(ASSIGNMENT) Among the lines below, take the one holding "at 3.0e38. Consistent.", the one holding "holds. This closes.", and all lines between them. Set them down exactly.
• • •
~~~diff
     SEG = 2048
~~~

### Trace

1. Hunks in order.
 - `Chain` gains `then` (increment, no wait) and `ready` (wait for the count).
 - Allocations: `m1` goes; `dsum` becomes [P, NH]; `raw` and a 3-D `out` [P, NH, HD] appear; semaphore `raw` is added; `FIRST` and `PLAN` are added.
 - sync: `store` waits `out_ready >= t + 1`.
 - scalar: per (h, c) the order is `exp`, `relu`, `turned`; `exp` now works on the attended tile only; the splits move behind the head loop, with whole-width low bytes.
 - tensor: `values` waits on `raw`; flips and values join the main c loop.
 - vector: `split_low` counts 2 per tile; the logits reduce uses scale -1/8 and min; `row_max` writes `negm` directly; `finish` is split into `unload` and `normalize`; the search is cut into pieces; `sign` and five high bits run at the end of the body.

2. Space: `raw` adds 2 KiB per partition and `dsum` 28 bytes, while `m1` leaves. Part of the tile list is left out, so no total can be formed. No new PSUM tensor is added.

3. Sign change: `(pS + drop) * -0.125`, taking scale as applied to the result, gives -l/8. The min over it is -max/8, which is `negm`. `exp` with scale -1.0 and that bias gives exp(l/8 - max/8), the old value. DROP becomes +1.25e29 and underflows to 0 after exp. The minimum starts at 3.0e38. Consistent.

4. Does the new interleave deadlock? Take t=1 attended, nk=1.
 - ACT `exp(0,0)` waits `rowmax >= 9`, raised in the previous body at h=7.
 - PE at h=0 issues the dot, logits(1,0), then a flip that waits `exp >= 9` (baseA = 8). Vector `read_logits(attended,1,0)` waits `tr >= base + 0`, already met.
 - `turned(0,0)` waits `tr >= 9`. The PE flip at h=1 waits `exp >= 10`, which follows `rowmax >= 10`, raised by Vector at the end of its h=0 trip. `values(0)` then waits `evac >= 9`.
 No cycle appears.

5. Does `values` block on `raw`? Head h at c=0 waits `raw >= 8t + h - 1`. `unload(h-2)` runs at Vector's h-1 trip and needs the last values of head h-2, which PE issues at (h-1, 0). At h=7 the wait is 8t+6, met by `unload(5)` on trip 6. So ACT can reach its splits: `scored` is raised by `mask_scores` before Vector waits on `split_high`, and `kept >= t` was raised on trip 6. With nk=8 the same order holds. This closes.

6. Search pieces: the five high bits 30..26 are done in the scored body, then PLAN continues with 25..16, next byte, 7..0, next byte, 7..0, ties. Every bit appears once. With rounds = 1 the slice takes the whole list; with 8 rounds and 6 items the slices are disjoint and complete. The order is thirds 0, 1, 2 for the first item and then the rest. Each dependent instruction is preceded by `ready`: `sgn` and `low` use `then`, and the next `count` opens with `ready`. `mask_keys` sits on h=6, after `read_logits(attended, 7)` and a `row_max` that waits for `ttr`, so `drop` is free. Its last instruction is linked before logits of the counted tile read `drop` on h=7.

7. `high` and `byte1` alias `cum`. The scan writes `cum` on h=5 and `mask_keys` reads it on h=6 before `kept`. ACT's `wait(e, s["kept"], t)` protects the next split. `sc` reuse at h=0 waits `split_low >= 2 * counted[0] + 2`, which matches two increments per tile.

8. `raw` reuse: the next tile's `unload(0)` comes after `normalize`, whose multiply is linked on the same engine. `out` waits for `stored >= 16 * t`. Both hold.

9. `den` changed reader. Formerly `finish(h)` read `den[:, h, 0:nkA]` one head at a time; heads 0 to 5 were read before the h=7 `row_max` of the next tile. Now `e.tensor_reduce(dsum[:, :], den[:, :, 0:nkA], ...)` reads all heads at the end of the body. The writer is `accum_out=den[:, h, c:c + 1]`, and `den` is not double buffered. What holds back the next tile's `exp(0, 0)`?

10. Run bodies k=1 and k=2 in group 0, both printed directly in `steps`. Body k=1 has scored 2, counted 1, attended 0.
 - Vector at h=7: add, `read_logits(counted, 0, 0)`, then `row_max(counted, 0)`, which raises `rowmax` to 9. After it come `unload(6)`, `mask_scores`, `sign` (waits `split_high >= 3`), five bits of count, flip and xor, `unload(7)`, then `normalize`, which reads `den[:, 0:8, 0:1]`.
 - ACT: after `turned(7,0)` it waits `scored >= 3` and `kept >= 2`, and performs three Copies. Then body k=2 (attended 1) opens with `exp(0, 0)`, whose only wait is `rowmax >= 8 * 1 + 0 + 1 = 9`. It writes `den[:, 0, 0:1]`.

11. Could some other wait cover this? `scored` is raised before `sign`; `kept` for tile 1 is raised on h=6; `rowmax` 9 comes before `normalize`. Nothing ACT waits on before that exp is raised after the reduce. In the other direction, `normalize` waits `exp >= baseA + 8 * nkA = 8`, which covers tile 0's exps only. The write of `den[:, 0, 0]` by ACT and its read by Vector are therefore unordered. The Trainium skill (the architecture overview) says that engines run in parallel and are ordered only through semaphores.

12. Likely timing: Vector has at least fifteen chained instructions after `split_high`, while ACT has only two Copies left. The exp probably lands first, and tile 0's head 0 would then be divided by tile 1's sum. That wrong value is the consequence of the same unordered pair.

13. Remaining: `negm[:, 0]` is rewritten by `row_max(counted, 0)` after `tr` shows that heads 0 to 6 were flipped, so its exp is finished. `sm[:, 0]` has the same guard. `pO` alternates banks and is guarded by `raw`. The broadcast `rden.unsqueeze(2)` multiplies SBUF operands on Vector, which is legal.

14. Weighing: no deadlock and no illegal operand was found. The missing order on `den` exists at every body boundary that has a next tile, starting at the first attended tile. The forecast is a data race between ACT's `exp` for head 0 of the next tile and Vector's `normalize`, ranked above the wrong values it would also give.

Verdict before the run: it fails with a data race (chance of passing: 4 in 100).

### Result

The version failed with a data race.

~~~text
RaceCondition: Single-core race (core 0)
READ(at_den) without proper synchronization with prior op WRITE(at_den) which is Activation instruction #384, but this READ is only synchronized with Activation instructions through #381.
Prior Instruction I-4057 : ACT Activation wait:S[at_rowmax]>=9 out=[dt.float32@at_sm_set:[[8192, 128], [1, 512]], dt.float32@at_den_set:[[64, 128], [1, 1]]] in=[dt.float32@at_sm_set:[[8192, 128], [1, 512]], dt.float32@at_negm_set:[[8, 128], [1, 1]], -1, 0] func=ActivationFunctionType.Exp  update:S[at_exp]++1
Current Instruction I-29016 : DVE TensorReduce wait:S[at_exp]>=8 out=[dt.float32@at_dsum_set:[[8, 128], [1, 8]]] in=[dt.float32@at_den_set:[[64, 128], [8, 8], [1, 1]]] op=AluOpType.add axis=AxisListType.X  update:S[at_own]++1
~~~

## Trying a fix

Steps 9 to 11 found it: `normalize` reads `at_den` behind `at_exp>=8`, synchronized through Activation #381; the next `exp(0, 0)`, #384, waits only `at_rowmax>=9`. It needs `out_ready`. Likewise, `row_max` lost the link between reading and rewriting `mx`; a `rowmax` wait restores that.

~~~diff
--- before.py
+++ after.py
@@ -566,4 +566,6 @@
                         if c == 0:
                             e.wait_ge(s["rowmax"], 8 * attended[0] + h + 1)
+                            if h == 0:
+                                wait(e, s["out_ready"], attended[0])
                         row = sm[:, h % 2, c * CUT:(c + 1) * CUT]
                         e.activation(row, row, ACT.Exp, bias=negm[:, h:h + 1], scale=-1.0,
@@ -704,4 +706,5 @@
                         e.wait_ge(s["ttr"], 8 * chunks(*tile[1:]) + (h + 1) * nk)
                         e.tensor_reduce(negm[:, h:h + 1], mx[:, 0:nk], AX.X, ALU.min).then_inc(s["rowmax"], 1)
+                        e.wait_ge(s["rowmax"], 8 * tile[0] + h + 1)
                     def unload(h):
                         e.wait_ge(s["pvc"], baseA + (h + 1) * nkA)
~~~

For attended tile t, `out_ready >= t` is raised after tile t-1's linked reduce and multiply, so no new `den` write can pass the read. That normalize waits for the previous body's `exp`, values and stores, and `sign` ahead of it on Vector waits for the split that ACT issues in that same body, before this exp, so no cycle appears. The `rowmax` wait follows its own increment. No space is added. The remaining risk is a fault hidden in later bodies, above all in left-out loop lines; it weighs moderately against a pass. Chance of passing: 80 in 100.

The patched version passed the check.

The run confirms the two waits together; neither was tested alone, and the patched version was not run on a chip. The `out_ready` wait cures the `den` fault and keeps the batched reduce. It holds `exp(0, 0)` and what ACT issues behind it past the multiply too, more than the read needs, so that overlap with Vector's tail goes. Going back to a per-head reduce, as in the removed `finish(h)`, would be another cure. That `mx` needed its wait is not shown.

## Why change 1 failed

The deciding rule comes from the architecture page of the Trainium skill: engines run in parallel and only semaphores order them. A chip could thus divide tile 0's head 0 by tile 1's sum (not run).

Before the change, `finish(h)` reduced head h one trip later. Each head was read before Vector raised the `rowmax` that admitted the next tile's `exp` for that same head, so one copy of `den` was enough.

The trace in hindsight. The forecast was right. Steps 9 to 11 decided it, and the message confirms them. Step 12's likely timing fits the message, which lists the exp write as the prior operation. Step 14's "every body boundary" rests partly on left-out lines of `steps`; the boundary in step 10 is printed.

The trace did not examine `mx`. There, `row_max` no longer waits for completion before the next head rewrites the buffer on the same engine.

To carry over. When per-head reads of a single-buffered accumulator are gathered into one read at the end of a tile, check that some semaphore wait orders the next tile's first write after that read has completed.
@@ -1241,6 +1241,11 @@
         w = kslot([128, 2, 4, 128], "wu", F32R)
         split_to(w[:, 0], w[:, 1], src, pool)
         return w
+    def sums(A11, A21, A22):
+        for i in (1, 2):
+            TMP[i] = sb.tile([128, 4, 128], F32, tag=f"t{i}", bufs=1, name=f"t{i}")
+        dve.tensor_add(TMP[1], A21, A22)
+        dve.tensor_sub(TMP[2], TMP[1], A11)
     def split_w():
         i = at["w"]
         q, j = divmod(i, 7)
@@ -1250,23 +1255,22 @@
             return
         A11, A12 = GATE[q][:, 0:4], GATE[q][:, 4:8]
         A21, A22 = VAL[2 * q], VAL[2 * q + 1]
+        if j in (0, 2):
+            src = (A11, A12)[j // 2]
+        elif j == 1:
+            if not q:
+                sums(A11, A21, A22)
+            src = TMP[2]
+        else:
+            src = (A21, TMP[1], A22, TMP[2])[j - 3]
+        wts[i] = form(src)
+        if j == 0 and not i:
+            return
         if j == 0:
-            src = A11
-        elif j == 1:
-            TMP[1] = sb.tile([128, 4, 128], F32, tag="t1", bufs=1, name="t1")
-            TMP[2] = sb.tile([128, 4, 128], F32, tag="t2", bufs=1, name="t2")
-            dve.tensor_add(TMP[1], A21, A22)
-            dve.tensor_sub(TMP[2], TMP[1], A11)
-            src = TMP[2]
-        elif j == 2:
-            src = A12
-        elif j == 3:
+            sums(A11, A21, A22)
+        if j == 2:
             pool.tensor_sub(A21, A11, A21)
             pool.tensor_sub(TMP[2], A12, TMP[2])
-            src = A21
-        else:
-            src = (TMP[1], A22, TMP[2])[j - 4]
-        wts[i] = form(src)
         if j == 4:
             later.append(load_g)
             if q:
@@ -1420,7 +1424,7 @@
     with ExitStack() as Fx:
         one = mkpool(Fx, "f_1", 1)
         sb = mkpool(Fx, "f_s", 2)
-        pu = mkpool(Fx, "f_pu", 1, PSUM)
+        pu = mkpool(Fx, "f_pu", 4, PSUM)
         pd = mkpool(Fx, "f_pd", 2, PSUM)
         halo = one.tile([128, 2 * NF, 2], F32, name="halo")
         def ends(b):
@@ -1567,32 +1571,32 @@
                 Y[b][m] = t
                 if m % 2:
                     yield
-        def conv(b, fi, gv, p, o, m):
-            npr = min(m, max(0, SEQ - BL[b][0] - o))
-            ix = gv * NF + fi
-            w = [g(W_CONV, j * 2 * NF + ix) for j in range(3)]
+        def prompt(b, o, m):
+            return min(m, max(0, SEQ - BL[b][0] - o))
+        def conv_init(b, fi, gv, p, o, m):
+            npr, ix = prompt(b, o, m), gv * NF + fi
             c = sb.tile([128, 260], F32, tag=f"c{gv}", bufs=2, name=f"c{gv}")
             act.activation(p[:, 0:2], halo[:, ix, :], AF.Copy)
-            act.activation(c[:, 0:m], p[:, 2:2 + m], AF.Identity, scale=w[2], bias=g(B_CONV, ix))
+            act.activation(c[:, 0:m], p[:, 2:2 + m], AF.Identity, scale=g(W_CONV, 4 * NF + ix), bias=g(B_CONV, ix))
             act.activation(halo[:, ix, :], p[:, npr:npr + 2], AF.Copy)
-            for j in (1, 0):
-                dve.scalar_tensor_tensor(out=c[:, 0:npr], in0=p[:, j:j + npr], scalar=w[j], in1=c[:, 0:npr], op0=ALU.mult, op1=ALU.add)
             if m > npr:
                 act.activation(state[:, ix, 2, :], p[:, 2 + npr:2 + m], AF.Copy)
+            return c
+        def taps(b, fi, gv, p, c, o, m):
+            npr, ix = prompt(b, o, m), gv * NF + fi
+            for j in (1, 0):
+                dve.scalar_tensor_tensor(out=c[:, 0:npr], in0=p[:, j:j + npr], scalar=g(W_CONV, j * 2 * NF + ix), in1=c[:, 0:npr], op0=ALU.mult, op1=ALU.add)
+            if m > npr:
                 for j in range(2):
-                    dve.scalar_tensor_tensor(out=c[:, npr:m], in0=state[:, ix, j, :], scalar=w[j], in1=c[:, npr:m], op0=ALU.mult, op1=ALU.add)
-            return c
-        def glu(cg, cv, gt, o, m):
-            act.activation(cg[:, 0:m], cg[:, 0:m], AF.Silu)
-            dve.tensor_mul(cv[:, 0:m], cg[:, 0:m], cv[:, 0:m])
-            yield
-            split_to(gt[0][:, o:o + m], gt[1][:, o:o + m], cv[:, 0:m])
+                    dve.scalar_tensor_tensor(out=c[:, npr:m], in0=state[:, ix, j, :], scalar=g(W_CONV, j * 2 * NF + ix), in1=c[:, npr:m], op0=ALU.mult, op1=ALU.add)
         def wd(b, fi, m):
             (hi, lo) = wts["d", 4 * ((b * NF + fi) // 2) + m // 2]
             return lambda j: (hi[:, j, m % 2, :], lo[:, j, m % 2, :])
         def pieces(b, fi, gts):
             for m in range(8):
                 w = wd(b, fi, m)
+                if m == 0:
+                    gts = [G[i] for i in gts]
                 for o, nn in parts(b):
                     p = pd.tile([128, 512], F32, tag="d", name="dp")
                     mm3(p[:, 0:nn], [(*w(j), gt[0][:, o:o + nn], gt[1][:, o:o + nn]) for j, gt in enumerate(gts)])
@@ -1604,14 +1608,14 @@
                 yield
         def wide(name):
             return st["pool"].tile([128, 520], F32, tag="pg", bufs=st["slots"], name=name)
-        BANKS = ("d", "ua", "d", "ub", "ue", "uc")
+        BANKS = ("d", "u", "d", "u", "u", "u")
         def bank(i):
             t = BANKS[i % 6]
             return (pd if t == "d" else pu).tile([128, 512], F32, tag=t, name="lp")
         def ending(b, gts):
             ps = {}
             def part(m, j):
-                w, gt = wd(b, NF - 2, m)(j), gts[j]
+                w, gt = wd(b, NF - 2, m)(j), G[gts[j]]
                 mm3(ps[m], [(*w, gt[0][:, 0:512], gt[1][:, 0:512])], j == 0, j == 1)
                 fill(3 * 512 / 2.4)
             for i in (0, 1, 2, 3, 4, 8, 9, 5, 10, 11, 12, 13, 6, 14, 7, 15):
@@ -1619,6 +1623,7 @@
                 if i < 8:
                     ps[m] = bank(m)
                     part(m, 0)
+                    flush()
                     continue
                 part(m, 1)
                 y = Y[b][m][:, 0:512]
• • •
(FINISHED TASK)
3. Sign change: `(pS + drop) * -0.125`, taking scale as applied to the result, gives -l/8. The min over it is -max/8, which is `negm`. `exp` with scale -1.0 and that bias gives exp(l/8 - max/8), the old value. DROP becomes +1.25e29 and underflows to 0 after exp. The minimum starts at 3.0e38. Consistent.

4. Does the new interleave deadlock? Take t=1 attended, nk=1.
 - ACT `exp(0,0)` waits `rowmax >= 9`, raised in the previous body at h=7.
 - PE at h=0 issues the dot, logits(1,0), then a flip that waits `exp >= 9` (baseA = 8). Vector `read_logits(attended,1,0)` waits `tr >= base + 0`, already met.
 - `turned(0,0)` waits `tr >= 9`. The PE flip at h=1 waits `exp >= 10`, which follows `rowmax >= 10`, raised by Vector at the end of its h=0 trip. `values(0)` then waits `evac >= 9`.
 No cycle appears.

5. Does `values` block on `raw`? Head h at c=0 waits `raw >= 8t + h - 1`. `unload(h-2)` runs at Vector's h-1 trip and needs the last values of head h-2, which PE issues at (h-1, 0). At h=7 the wait is 8t+6, met by `unload(5)` on trip 6. So ACT can reach its splits: `scored` is raised by `mask_scores` before Vector waits on `split_high`, and `kept >= t` was raised on trip 6. With nk=8 the same order holds. This closes.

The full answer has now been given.